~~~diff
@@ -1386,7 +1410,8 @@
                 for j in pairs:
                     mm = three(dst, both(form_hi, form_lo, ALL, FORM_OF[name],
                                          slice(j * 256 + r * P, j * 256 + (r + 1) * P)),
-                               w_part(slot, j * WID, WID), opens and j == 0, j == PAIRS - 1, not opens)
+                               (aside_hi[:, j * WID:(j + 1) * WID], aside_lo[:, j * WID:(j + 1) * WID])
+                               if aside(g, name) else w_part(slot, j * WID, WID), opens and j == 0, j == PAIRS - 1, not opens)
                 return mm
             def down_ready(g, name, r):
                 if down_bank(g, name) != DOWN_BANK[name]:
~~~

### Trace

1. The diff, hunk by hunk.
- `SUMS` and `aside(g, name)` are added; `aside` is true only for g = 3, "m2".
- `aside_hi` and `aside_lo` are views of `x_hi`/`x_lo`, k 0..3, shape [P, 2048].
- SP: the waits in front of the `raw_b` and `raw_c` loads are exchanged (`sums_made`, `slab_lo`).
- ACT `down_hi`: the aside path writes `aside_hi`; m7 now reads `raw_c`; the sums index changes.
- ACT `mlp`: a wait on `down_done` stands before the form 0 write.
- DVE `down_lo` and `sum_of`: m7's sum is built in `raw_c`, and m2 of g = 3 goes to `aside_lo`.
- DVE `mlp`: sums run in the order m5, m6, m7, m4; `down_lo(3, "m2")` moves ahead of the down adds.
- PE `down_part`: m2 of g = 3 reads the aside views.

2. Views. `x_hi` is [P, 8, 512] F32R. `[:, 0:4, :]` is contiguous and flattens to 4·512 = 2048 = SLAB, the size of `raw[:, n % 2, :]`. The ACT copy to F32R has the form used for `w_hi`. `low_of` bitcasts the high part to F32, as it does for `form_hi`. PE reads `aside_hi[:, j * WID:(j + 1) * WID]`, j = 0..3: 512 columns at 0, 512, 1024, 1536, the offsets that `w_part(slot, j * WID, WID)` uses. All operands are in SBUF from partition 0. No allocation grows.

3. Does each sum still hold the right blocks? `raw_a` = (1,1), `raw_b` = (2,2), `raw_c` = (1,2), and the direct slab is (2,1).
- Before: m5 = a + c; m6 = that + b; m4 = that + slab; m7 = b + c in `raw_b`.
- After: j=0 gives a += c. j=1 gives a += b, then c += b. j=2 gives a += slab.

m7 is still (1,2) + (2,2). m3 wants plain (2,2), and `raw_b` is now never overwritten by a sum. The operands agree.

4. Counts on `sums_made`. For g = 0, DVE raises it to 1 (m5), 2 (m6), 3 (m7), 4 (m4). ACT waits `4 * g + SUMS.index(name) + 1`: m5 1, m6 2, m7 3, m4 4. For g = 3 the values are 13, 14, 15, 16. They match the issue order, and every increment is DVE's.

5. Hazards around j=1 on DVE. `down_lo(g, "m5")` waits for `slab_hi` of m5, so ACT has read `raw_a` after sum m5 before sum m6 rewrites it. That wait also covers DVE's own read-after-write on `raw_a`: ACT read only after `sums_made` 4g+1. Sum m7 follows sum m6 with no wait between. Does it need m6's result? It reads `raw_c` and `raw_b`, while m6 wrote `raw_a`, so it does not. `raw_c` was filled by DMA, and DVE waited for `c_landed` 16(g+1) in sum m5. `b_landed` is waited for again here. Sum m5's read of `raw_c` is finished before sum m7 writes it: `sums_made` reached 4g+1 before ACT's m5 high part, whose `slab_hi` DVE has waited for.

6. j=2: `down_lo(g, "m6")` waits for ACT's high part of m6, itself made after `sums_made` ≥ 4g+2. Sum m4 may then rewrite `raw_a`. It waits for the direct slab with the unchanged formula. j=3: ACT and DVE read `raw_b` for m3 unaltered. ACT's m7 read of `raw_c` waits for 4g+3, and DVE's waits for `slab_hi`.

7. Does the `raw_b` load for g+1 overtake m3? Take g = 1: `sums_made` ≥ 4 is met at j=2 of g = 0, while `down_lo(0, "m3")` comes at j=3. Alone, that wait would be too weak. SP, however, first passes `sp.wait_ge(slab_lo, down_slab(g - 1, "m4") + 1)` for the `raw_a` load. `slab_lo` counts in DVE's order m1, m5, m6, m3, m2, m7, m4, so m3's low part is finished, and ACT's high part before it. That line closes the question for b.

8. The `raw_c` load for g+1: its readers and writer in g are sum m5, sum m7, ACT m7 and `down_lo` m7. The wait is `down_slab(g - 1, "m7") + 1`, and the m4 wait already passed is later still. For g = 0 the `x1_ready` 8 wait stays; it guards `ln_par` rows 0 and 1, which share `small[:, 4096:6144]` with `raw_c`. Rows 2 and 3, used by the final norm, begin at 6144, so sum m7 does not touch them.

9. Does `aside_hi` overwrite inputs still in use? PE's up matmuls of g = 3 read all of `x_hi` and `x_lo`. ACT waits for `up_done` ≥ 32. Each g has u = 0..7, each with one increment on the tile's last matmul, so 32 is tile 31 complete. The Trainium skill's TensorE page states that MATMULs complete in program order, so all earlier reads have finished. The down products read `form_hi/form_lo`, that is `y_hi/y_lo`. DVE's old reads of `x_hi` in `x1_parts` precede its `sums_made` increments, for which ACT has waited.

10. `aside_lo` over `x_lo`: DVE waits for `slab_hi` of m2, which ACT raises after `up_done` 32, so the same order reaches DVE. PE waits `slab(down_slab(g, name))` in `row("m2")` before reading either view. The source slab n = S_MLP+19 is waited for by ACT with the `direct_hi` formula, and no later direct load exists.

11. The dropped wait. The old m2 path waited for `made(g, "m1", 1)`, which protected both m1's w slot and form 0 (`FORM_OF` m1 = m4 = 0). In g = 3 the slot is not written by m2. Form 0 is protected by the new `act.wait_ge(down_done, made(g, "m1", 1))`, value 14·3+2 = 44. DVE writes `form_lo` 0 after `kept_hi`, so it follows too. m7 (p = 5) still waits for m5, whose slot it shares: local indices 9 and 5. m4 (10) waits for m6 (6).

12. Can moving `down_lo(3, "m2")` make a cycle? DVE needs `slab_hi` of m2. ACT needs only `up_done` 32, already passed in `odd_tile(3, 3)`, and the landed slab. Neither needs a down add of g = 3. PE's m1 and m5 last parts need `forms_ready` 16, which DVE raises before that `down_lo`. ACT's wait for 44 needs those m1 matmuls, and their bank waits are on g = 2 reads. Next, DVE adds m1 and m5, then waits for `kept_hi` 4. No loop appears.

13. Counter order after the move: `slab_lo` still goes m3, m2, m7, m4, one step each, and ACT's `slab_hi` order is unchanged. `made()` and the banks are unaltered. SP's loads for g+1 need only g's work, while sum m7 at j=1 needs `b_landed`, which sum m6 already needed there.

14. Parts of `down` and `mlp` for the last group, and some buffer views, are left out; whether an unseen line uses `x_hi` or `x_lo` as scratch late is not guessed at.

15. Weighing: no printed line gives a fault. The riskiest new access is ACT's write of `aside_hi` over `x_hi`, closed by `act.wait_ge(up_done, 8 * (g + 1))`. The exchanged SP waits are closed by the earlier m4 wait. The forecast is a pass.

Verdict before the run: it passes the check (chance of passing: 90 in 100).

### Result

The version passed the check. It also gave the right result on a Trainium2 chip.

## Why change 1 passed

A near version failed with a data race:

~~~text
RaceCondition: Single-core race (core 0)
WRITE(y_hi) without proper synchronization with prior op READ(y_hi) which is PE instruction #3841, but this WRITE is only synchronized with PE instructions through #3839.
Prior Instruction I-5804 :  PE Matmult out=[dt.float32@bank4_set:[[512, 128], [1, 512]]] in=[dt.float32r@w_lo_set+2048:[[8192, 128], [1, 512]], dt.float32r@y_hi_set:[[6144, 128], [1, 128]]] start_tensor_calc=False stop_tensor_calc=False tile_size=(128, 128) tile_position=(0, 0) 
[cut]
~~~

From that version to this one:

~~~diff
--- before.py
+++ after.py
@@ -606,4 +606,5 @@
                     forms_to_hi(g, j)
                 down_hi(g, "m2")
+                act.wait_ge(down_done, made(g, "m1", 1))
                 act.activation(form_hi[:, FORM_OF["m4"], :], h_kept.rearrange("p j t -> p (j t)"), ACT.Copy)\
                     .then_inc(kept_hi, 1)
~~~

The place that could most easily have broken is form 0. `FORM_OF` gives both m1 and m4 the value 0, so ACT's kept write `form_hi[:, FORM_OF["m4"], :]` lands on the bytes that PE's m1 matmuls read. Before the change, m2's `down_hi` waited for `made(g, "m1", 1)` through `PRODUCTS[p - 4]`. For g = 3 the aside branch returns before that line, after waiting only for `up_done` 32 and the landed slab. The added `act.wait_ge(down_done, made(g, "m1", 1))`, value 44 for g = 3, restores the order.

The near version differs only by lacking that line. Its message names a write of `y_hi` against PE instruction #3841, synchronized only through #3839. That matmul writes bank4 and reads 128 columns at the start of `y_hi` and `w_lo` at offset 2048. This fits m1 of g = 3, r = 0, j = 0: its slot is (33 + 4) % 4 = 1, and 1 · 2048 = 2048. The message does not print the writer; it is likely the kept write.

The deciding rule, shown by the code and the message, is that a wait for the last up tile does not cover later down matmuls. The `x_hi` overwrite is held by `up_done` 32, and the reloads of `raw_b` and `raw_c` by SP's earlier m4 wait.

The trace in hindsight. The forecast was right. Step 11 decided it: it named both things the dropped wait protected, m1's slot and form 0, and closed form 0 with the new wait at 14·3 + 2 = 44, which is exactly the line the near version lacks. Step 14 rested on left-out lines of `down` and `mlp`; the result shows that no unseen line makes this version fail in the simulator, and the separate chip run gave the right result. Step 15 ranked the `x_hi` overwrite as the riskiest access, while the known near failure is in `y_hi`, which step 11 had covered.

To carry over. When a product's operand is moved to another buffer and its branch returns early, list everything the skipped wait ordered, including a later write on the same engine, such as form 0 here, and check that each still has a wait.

□ □ □ □ □

WORK REQUEST
Retype exactly the lines from the first line of the records above through the line containing "- SP: the waits", both included, and nothing else.

ANSWER FOR THE TASK
~~~diff
@@ -1386,7 +1410,8 @@
                 for j in pairs:
                     mm = three(dst, both(form_hi, form_lo, ALL, FORM_OF[name],
                                          slice(j * 256 + r * P, j * 256 + (r + 1) * P)),
-                               w_part(slot, j * WID, WID), opens and j == 0, j == PAIRS - 1, not opens)
+                               (aside_hi[:, j * WID:(j + 1) * WID], aside_lo[:, j * WID:(j + 1) * WID])
+                               if aside(g, name) else w_part(slot, j * WID, WID), opens and j == 0, j == PAIRS - 1, not opens)
                 return mm
             def down_ready(g, name, r):
                 if down_bank(g, name) != DOWN_BANK[name]:
~~~

### Trace

1. The diff, hunk by hunk.
- `SUMS` and `aside(g, name)` are added; `aside` is true only for g = 3, "m2".
- `aside_hi` and `aside_lo` are views of `x_hi`/`x_lo`, k 0..3, shape [P, 2048].
- SP: the waits in front of the `raw_b` and `raw_c` loads are exchanged (`sums_made`, `slab_lo`).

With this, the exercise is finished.